### REQUIRED WORK:
Your answer should be the exact lines of the data below from the one containing "The trace in" through the one containing "To carry over."; please include nothing else.

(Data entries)
+-------+

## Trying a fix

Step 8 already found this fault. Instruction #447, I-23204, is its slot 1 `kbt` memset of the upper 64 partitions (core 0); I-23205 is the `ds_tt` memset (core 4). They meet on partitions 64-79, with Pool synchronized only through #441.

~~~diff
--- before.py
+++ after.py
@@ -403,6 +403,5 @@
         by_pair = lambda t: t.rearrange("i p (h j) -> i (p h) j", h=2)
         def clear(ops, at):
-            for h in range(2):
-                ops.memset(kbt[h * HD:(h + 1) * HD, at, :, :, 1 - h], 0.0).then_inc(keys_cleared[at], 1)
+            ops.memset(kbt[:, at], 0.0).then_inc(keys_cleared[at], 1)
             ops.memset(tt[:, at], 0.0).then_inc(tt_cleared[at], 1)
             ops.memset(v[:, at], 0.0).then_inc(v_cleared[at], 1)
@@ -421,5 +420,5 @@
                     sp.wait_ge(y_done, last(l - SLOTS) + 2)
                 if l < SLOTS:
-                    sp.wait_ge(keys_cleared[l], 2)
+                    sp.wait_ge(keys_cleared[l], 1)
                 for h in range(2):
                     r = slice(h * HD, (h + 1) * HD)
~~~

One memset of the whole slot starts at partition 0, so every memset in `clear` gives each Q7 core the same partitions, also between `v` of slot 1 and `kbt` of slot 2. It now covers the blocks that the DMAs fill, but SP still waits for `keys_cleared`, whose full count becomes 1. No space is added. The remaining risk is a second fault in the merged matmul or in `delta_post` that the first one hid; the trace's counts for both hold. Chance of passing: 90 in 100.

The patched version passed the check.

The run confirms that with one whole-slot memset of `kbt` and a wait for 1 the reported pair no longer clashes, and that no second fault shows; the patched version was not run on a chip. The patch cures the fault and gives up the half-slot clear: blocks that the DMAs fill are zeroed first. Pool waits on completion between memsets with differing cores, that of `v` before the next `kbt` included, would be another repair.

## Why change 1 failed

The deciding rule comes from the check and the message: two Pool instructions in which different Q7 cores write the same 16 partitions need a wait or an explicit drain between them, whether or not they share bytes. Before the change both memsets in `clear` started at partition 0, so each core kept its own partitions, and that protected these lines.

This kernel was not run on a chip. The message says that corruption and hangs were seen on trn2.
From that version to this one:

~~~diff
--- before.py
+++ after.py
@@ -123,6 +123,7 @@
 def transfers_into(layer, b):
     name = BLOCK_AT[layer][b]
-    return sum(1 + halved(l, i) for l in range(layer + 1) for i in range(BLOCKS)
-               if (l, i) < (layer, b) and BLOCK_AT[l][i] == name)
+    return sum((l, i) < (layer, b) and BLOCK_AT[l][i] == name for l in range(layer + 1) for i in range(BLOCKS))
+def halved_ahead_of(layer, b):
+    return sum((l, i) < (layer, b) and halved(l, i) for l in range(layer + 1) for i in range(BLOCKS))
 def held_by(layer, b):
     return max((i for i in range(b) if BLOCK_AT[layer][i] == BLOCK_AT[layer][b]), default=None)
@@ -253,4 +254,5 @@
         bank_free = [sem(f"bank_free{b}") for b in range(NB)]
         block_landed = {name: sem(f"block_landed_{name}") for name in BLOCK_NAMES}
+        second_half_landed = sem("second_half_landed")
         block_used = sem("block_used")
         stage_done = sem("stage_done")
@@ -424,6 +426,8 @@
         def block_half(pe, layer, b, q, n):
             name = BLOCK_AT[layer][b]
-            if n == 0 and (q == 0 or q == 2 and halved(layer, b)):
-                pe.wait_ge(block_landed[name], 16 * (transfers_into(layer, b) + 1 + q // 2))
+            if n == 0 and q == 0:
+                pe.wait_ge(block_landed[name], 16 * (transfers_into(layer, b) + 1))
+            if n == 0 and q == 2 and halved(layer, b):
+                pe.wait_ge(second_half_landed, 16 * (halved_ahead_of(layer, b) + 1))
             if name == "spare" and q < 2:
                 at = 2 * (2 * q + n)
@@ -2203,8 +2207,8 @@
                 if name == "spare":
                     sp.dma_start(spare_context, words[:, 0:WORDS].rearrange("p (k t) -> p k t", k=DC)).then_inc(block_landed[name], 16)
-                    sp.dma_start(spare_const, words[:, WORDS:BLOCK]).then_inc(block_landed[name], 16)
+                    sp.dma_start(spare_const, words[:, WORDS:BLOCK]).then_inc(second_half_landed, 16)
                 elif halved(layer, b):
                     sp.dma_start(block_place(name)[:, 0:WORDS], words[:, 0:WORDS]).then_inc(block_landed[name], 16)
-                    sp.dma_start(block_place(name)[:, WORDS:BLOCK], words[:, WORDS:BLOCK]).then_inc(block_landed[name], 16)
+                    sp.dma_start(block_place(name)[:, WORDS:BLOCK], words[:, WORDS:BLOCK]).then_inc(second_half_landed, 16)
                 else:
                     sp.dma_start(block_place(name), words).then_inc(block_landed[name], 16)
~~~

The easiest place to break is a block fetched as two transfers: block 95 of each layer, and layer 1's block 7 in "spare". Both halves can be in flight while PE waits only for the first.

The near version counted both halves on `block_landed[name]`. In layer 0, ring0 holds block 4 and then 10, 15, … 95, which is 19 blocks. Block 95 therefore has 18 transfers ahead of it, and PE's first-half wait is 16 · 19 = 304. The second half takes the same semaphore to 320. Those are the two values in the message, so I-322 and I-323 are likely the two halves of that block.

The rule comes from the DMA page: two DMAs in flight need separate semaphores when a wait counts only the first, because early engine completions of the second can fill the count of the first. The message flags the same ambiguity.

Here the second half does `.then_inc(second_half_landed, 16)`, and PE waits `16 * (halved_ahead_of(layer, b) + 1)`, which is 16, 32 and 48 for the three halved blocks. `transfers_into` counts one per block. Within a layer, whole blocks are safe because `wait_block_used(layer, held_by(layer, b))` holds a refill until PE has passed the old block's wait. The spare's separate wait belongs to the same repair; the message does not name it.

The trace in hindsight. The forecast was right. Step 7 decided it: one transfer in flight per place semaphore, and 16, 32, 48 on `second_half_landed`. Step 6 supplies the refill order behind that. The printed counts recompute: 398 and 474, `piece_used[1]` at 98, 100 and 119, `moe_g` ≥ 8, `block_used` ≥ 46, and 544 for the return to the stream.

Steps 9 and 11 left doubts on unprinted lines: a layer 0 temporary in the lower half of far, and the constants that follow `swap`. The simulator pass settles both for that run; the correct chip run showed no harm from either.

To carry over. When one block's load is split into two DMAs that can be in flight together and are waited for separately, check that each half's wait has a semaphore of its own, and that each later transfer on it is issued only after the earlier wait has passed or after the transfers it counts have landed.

+-------+

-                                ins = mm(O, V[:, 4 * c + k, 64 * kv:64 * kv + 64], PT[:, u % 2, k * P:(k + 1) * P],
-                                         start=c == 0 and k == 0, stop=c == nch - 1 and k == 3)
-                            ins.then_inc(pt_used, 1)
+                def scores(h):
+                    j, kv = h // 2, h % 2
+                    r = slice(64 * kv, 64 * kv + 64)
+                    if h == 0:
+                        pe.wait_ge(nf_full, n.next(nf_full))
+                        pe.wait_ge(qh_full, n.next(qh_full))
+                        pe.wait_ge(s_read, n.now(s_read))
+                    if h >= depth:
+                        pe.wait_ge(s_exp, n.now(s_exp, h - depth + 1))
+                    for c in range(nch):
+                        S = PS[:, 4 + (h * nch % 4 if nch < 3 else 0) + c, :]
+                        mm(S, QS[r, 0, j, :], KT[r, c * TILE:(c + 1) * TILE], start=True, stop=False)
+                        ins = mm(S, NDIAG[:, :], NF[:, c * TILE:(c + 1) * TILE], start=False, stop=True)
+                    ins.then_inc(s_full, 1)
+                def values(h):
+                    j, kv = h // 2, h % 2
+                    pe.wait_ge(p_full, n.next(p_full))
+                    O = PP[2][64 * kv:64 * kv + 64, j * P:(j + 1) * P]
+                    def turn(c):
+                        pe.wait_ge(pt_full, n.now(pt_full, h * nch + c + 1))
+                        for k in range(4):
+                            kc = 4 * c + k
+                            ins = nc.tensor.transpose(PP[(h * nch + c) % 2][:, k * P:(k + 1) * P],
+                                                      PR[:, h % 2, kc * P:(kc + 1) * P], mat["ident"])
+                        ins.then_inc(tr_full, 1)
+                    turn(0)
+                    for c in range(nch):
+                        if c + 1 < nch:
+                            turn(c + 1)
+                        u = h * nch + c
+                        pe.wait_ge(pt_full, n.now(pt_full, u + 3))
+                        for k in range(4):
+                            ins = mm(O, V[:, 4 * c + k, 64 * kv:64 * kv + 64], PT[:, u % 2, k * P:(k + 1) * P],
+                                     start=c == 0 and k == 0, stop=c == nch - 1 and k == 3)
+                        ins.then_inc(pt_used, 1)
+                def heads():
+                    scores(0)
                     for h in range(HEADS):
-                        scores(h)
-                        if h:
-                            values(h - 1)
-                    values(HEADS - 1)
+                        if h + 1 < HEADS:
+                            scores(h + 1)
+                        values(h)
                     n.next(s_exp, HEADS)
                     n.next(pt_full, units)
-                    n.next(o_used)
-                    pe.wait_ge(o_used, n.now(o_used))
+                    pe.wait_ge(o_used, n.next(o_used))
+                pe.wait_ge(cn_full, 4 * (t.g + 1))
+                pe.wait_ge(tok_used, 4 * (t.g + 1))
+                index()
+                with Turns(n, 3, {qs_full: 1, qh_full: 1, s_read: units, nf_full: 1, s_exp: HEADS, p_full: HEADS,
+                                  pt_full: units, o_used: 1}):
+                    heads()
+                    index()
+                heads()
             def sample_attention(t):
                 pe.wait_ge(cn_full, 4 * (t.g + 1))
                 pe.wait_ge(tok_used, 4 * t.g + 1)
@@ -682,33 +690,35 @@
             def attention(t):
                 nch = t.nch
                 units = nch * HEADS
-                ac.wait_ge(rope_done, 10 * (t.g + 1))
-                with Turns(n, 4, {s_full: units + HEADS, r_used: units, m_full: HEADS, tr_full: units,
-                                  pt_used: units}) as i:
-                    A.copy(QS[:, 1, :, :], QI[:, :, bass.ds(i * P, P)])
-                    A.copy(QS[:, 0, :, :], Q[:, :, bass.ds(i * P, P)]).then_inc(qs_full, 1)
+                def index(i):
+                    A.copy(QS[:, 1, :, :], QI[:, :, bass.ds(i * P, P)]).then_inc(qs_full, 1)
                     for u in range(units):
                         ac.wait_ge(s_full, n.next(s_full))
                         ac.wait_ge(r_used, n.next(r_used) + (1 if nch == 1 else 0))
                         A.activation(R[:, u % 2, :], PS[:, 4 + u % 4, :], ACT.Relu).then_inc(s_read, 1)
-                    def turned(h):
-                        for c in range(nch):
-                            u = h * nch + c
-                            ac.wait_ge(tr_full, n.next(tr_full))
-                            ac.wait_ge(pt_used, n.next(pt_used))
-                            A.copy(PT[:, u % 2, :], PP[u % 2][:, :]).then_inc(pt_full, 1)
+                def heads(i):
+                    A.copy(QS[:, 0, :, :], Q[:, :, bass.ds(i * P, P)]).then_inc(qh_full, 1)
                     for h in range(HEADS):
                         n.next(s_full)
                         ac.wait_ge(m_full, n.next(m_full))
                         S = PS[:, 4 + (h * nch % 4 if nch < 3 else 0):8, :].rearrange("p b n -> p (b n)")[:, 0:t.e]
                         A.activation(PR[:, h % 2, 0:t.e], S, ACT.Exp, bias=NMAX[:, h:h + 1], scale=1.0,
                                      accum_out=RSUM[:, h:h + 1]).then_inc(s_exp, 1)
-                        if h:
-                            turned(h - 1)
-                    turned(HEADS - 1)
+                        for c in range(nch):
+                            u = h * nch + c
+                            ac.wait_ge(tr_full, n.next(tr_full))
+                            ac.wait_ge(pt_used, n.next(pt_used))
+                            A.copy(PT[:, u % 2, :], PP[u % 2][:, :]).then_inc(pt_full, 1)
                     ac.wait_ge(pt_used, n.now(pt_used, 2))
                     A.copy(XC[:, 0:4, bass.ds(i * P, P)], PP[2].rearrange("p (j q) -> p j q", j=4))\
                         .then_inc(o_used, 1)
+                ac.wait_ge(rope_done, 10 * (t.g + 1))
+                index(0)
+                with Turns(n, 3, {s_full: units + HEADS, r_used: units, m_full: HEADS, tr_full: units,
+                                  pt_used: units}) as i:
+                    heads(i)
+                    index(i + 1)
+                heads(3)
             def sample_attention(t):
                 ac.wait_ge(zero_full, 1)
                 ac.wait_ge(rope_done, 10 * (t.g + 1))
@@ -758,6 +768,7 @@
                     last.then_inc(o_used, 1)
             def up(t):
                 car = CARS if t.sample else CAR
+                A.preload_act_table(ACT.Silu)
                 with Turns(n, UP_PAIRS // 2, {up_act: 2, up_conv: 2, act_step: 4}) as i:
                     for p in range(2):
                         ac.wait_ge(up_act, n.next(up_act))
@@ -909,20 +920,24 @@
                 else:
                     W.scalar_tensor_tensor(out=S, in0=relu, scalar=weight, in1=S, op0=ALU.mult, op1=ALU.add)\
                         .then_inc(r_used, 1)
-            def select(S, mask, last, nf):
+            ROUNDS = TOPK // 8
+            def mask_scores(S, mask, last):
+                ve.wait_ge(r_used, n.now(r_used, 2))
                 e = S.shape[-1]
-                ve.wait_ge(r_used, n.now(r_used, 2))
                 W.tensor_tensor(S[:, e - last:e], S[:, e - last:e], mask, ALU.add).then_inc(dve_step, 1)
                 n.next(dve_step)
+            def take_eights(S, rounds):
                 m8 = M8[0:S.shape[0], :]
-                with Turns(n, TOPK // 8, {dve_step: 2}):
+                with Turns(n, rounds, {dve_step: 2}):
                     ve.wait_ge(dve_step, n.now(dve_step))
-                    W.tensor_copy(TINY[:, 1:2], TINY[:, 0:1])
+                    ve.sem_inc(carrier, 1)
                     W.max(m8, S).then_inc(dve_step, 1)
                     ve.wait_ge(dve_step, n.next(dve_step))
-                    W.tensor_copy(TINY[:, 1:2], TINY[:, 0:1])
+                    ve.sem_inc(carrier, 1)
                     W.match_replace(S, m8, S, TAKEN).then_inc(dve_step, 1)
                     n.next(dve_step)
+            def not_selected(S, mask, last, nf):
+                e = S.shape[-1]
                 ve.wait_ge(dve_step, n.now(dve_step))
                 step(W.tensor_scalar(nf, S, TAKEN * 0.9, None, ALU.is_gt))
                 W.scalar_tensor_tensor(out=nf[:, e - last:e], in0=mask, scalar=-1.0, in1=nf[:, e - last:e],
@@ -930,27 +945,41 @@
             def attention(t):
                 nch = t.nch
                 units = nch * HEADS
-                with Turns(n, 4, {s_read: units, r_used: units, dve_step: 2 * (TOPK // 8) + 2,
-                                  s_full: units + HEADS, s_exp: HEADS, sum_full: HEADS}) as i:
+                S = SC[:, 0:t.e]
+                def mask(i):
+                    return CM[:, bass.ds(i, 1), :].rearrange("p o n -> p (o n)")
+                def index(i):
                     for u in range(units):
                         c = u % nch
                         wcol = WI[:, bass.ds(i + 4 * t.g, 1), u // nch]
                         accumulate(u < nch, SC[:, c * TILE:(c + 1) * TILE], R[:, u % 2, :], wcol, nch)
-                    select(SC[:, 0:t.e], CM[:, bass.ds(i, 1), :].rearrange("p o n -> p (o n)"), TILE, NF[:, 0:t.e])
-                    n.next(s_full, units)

+-------+

### SOLUTION BELOW:
The trace in hindsight. The forecast was right. Step 7 decided it: one transfer in flight per place semaphore, and 16, 32, 48 on `second_half_landed`. Step 6 supplies the refill order behind that. The printed counts recompute: 398 and 474, `piece_used[1]` at 98, 100 and 119, `moe_g` ≥ 8, `block_used` ≥ 46, and 544 for the return to the stream.

Steps 9 and 11 left doubts on unprinted lines: a layer 0 temporary in the lower half of far, and the constants that follow `swap`. The simulator pass settles both for that run; the correct chip run showed no harm from either.

To carry over. When one block's load is split into two DMAs that can be in flight together and are waited for separately, check that each half's wait has a semaphore of its own, and that each later transfer on it is issued only after the earlier wait has passed or after the transfers it counts have landed.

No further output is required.